(SOURCE MATERIAL)
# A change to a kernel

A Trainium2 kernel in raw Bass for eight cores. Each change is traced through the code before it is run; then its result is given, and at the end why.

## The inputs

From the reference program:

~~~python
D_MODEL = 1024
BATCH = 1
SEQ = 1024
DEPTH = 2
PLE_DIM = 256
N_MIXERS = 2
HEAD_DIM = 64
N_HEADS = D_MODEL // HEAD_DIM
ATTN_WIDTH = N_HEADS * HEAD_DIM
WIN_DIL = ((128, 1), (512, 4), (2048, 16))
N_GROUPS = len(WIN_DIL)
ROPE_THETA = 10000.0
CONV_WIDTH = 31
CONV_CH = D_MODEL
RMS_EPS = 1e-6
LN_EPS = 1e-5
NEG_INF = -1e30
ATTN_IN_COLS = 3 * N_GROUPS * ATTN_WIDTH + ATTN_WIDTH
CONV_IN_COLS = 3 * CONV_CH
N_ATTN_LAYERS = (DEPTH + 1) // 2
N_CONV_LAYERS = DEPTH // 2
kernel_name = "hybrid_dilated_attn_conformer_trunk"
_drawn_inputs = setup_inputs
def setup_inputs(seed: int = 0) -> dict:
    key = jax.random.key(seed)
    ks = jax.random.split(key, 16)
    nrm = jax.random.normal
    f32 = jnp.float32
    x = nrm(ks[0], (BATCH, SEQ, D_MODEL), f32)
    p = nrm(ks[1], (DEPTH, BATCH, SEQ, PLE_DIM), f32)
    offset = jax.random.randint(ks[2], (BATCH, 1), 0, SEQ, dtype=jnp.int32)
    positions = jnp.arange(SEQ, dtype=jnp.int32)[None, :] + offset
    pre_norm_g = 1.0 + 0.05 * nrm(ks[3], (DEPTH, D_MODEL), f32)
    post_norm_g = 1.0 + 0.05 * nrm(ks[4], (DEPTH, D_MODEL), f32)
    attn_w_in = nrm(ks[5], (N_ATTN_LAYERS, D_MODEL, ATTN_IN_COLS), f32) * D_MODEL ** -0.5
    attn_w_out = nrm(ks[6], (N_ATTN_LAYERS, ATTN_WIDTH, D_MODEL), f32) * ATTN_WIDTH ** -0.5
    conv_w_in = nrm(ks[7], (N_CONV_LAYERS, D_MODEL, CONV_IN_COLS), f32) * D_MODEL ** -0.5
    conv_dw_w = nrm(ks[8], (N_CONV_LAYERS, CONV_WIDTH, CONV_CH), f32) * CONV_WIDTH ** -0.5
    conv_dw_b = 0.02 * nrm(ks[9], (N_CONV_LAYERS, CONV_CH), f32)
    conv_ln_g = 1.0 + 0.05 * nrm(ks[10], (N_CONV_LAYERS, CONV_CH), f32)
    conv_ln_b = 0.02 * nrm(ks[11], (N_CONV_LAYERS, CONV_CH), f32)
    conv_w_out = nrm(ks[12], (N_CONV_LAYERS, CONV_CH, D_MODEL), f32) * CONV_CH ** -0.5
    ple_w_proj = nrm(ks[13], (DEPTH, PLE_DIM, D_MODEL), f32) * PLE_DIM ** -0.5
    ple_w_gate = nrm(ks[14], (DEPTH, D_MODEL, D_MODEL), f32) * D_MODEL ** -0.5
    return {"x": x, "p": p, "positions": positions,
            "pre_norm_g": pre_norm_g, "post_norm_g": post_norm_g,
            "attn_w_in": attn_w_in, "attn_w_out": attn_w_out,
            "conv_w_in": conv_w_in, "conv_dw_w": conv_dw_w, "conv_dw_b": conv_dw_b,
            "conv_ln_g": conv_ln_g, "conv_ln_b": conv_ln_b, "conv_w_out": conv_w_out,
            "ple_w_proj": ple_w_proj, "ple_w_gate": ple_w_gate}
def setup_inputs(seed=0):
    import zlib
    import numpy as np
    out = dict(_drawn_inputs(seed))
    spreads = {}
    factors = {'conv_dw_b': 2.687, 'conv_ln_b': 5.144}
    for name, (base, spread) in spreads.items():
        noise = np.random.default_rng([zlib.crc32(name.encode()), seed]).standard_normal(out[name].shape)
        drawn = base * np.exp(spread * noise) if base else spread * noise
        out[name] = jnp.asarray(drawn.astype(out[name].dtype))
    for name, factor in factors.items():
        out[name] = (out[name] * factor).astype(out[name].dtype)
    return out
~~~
==
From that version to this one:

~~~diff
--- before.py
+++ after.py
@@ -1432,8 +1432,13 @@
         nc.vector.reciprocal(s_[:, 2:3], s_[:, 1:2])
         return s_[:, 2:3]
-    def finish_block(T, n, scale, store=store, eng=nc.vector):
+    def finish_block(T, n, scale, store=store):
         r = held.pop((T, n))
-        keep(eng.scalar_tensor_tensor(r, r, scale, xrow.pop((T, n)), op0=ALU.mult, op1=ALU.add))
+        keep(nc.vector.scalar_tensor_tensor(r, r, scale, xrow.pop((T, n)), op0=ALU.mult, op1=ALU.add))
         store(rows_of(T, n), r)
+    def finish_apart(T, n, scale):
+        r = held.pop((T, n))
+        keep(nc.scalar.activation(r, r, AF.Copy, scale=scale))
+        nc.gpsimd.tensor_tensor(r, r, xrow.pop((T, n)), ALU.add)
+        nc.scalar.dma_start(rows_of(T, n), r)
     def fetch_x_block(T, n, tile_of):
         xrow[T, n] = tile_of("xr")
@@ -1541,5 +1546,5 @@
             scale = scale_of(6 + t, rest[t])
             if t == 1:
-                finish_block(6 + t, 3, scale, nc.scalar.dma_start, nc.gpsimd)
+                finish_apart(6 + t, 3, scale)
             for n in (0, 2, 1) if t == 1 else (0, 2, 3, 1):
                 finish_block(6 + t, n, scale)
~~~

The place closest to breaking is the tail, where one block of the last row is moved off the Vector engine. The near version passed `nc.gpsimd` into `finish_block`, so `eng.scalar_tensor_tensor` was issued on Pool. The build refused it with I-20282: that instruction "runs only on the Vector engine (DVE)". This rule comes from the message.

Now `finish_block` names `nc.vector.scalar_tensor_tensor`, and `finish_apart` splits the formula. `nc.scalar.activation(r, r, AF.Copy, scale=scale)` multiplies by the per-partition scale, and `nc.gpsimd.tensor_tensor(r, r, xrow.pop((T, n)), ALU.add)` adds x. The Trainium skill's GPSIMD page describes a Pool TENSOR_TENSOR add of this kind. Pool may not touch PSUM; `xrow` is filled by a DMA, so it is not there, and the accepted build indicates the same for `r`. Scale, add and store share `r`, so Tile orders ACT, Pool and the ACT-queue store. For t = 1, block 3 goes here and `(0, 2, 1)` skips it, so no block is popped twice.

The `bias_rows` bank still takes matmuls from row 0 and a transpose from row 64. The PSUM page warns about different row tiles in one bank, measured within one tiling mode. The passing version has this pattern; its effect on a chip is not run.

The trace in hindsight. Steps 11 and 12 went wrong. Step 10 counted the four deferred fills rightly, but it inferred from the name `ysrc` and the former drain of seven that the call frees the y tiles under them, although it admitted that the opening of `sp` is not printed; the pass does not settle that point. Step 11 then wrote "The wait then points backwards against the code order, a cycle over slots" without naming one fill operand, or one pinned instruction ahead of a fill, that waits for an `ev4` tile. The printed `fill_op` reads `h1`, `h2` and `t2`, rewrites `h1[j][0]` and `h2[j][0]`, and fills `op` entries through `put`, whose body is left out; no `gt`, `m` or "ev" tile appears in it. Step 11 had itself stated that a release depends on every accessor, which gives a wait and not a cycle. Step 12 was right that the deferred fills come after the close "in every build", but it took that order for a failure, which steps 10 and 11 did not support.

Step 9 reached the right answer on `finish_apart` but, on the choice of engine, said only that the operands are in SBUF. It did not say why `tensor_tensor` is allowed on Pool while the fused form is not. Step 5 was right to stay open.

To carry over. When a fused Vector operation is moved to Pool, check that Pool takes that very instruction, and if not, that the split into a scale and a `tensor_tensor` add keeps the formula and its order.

(WORK INSTRUCTIONS)
Where a line of the records has the string "spreads", return that line.

(SOLUTION TO THE PROBLEM)
    spreads = {}
    for name, (base, spread) in spreads.items():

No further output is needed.